• [Items from a data source]

************

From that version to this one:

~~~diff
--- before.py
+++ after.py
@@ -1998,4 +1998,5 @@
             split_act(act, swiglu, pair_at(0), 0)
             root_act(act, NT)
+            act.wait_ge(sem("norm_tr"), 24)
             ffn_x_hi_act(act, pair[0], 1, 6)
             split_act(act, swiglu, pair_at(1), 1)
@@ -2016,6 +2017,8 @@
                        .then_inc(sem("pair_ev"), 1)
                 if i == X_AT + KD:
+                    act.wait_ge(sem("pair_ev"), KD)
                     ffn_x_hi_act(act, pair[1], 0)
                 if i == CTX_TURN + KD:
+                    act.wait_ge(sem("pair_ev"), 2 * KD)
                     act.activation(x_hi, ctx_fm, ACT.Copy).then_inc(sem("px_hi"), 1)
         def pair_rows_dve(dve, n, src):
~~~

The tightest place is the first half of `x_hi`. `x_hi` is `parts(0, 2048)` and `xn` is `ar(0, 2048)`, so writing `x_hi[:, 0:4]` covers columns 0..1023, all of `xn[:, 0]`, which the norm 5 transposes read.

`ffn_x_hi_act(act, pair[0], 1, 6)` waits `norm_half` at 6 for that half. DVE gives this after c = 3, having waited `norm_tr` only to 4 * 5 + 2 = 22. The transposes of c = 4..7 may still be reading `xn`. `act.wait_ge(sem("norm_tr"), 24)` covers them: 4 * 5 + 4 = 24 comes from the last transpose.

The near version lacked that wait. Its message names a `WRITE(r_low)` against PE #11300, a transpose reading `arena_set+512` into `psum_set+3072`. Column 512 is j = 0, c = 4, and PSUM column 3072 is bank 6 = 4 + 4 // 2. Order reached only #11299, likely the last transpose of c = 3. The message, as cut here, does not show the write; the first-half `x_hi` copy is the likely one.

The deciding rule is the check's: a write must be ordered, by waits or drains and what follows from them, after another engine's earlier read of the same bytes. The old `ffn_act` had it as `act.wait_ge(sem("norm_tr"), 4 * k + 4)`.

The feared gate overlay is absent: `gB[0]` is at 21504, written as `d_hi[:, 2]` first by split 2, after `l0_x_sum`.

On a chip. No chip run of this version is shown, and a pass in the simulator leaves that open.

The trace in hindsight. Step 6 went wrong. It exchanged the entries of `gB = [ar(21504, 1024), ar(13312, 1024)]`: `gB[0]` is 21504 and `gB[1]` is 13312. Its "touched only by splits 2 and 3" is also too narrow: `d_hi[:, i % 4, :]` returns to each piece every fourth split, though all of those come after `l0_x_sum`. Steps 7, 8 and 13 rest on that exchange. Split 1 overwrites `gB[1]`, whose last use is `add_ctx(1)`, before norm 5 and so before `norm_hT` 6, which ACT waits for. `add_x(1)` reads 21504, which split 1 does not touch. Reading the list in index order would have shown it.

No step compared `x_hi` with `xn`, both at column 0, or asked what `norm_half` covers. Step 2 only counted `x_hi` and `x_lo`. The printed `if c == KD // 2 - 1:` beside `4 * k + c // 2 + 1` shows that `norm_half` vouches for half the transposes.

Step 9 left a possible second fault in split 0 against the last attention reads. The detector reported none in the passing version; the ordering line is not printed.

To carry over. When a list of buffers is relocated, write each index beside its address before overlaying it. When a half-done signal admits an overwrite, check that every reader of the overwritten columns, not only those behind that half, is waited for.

************

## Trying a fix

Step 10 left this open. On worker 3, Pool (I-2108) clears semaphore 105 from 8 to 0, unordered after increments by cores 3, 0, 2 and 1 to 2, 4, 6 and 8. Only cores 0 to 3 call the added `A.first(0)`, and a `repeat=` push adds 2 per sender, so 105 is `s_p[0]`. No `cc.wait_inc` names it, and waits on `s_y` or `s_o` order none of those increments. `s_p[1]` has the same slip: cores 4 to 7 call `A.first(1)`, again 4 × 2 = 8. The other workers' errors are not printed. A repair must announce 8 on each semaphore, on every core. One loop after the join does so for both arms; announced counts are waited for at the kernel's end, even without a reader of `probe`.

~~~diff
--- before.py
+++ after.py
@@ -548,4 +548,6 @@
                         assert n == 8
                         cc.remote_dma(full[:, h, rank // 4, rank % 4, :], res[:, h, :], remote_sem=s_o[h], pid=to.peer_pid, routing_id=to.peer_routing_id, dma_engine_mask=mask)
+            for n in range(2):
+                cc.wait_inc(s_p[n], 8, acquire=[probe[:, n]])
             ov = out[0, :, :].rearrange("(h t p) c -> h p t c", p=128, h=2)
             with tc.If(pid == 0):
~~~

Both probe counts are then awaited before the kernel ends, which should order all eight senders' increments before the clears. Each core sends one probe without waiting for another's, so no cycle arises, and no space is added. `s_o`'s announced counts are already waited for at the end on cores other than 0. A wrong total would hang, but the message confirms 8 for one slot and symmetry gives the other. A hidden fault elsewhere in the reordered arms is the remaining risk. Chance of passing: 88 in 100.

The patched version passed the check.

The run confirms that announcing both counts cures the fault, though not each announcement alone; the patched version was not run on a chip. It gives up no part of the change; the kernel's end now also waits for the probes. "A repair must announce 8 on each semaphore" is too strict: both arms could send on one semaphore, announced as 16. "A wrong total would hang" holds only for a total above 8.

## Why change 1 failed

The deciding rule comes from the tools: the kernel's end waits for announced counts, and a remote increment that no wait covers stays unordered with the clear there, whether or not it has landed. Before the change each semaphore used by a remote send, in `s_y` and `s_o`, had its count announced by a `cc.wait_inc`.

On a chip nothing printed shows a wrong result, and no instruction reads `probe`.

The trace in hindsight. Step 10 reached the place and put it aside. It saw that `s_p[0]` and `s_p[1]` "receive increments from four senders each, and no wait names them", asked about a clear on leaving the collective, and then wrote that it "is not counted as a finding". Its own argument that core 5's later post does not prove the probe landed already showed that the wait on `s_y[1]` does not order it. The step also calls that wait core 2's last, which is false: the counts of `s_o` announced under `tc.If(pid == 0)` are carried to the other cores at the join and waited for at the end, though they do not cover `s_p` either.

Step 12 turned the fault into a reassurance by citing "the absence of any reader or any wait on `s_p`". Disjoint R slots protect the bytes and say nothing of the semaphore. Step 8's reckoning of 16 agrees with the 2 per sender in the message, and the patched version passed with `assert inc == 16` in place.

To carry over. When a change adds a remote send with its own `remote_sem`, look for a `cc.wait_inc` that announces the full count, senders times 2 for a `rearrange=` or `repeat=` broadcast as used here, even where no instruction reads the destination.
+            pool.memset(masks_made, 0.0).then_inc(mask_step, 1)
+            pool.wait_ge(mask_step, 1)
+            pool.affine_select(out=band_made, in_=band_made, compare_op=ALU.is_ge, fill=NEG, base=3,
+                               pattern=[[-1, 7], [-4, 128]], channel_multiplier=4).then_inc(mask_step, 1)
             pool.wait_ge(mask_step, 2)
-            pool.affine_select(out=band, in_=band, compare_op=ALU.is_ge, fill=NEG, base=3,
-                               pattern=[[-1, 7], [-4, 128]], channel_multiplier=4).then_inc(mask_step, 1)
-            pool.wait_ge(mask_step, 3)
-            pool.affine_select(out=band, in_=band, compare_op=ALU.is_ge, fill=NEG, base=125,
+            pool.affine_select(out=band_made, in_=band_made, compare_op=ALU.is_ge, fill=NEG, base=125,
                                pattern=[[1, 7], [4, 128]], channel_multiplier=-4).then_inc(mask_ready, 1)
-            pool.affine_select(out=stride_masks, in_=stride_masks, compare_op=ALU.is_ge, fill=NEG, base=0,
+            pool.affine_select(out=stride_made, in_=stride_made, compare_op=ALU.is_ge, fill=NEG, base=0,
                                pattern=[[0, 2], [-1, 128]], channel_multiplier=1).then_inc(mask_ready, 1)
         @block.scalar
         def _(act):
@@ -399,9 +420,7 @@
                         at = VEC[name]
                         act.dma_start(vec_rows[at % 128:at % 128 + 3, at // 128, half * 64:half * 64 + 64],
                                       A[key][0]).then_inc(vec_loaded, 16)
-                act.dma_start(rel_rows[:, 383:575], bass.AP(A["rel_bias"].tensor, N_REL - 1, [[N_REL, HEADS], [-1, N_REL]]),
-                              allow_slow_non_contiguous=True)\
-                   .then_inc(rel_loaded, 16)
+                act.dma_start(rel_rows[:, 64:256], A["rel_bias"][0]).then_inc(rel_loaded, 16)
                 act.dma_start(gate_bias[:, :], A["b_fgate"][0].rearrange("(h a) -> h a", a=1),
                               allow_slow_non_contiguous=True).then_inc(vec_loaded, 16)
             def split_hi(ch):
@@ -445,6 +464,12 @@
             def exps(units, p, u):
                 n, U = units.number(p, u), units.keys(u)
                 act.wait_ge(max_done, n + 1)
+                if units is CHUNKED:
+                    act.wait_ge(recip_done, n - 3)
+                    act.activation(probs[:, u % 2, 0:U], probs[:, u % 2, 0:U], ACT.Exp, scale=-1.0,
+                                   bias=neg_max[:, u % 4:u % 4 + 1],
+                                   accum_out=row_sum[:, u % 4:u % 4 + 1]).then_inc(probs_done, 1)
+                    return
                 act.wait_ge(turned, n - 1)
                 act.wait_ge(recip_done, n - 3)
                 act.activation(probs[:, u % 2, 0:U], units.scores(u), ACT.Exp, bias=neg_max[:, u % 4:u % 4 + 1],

************

• [Problem requirements] Nothing should appear in the answer except the lines above from the line with "## Trying a fix" through the line with "8, acquire=[probe[:, n]])", both included, written out exactly.

• [Task output]
## Trying a fix

Step 10 left this open. On worker 3, Pool (I-2108) clears semaphore 105 from 8 to 0, unordered after increments by cores 3, 0, 2 and 1 to 2, 4, 6 and 8. Only cores 0 to 3 call the added `A.first(0)`, and a `repeat=` push adds 2 per sender, so 105 is `s_p[0]`. No `cc.wait_inc` names it, and waits on `s_y` or `s_o` order none of those increments. `s_p[1]` has the same slip: cores 4 to 7 call `A.first(1)`, again 4 × 2 = 8. The other workers' errors are not printed. A repair must announce 8 on each semaphore, on every core. One loop after the join does so for both arms; announced counts are waited for at the kernel's end, even without a reader of `probe`.

~~~diff
--- before.py
+++ after.py
@@ -548,4 +548,6 @@
                         assert n == 8
                         cc.remote_dma(full[:, h, rank // 4, rank % 4, :], res[:, h, :], remote_sem=s_o[h], pid=to.peer_pid, routing_id=to.peer_routing_id, dma_engine_mask=mask)
+            for n in range(2):
+                cc.wait_inc(s_p[n], 8, acquire=[probe[:, n]])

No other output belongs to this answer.